START SUPPLIED DATA
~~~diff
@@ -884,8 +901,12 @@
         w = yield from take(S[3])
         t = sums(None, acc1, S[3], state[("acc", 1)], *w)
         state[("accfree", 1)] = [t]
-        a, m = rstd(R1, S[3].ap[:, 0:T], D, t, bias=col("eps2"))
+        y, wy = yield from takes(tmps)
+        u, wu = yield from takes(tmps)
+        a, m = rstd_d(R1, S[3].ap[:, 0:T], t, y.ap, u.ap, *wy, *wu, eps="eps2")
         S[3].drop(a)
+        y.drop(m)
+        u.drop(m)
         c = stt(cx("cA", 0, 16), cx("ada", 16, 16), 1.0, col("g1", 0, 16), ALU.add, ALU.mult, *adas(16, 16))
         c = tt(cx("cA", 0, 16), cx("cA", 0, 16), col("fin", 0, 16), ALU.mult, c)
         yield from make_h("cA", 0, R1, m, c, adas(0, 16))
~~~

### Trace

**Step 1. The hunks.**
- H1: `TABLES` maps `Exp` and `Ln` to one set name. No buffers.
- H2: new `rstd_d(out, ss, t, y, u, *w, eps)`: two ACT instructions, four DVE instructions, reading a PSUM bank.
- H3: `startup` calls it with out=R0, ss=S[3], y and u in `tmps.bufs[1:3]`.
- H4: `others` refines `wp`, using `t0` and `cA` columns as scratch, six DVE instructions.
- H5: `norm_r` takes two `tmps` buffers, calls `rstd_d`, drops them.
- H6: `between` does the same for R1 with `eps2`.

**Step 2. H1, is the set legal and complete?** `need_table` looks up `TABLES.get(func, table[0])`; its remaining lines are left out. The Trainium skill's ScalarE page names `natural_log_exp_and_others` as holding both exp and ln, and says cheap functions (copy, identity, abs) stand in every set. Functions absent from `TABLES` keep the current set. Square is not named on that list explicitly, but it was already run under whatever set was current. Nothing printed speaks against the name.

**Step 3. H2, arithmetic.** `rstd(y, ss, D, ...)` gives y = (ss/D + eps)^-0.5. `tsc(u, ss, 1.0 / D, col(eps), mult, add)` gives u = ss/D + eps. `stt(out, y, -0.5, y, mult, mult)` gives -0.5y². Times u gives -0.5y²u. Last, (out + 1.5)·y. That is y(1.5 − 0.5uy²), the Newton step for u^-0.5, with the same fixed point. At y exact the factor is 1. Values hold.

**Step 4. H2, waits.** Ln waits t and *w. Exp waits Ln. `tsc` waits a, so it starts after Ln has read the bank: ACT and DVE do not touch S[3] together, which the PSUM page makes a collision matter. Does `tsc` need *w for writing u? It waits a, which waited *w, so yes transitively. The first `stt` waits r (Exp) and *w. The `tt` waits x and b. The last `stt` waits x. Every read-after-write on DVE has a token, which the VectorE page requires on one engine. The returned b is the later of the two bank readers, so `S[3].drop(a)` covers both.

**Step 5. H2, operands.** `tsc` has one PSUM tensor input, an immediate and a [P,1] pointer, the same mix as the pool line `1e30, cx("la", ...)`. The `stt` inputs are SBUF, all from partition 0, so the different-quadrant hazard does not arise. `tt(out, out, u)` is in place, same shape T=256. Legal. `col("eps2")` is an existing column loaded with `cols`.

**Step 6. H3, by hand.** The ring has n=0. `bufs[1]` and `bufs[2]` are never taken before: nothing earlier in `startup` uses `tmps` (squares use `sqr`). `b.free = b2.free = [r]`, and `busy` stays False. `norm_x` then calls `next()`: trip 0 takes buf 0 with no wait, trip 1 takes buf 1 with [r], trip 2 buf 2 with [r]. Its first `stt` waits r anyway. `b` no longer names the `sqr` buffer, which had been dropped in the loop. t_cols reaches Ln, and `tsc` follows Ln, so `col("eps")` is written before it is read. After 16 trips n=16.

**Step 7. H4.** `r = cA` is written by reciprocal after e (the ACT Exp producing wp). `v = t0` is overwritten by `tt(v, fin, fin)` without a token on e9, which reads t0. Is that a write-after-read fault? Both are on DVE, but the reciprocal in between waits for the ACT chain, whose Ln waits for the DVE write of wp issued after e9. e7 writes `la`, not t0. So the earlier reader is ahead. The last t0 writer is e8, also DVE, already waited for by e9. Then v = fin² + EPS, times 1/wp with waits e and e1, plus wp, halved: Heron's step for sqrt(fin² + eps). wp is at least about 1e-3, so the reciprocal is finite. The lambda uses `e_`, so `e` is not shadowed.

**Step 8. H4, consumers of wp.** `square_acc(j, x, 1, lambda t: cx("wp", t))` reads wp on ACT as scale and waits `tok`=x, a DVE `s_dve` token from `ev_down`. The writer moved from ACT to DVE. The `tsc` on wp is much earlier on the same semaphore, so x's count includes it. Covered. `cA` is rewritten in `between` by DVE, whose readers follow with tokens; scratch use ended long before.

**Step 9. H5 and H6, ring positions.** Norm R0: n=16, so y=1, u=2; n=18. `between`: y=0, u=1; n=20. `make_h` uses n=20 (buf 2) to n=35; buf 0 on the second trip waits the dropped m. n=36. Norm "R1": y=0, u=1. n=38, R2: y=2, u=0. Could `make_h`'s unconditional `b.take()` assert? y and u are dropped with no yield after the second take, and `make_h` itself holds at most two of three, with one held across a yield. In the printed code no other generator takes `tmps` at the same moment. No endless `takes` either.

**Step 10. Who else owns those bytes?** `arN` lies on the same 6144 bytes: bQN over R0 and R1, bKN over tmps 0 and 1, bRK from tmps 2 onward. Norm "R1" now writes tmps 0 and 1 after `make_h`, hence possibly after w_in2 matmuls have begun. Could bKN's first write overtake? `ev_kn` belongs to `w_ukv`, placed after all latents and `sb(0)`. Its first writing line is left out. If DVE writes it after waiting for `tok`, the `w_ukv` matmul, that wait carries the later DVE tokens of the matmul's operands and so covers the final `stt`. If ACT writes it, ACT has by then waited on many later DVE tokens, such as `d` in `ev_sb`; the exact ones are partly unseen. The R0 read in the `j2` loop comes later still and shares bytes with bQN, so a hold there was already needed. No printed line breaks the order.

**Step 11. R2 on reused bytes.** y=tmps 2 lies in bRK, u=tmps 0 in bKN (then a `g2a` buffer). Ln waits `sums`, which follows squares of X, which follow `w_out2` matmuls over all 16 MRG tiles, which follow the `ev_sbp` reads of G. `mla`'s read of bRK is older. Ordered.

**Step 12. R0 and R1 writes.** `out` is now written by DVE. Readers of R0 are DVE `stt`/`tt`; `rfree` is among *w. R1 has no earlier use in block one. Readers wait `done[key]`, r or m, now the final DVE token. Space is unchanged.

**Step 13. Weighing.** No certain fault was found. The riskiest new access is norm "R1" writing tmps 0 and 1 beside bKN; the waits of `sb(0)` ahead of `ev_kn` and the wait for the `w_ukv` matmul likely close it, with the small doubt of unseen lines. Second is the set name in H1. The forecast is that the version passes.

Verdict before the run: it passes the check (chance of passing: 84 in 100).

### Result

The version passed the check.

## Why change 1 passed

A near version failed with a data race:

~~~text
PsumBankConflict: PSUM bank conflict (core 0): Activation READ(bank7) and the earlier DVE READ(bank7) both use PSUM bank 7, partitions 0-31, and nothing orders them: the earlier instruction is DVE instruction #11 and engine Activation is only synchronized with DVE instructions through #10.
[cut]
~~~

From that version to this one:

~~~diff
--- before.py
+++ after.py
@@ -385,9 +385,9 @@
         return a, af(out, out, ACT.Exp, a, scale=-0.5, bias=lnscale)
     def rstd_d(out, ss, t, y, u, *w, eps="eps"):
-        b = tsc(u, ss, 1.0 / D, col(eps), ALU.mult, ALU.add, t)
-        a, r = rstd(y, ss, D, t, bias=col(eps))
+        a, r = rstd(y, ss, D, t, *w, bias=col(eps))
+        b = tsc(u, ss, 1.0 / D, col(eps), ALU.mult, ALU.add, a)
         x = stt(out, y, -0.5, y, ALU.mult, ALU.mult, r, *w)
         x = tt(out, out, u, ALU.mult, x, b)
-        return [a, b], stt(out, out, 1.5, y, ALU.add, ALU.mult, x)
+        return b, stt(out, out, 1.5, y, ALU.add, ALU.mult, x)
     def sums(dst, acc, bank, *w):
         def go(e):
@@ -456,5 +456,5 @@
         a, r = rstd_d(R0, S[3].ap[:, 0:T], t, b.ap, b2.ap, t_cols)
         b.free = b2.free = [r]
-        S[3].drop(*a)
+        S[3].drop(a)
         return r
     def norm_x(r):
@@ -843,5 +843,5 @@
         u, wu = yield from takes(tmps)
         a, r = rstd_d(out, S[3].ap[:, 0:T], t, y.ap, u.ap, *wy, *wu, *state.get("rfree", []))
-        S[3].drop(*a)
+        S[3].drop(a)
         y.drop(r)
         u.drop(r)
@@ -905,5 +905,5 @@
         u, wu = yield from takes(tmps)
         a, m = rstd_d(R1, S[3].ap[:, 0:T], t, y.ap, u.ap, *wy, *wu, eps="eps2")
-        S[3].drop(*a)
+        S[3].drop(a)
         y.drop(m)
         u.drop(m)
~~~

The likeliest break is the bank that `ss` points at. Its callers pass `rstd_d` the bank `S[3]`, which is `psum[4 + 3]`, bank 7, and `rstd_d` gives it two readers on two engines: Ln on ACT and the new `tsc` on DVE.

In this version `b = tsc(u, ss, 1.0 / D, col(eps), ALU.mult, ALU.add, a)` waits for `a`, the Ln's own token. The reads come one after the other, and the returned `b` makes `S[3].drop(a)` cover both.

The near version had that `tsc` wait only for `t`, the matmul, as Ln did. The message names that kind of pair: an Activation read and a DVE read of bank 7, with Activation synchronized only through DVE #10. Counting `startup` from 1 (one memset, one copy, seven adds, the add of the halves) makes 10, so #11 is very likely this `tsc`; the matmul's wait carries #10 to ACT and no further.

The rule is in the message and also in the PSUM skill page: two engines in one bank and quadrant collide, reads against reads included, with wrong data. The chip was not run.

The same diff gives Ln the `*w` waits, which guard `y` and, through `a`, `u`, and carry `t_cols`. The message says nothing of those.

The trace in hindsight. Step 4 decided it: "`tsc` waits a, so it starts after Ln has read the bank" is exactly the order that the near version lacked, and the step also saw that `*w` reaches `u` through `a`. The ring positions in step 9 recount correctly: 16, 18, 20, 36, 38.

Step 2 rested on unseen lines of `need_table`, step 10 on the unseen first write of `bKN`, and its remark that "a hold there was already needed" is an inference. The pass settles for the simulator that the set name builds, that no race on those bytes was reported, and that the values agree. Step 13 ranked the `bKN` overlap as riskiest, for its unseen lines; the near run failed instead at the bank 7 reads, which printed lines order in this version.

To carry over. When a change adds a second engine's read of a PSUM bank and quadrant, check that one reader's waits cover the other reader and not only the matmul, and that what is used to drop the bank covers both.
END SUPPLIED DATA
→ PROMPT:
What lines above contain "fault"? Copy them out.

→ TASK RESULT:
**Step 7. H4.** `r = cA` is written by reciprocal after e (the ACT Exp producing wp). `v = t0` is overwritten by `tt(v, fin, fin)` without a token on e9, which reads t0. Is that a write-after-read fault? Both are on DVE, but the reciprocal in between waits for the ACT chain, whose Ln waits for the DVE write of wp issued after e9. e7 writes `la`, not t0. So the earlier reader is ahead. The last t0 writer is e8, also DVE, already waited for by e9. Then v = fin² + EPS, times 1/wp with waits e and e1, plus wp, halved: Heron's step for sqrt(fin² + eps). wp is at least about 1e-3, so the reciprocal is finite. The lambda uses `e_`, so `e` is not shadowed.
**Step 13. Weighing.** No certain fault was found. The riskiest new access is norm "R1" writing tmps 0 and 1 beside bKN; the waits of `sb(0)` ahead of `ev_kn` and the wait for the `w_ukv` matmul likely close it, with the small doubt of unseen lines. Second is the set name in H1. The forecast is that the version passes.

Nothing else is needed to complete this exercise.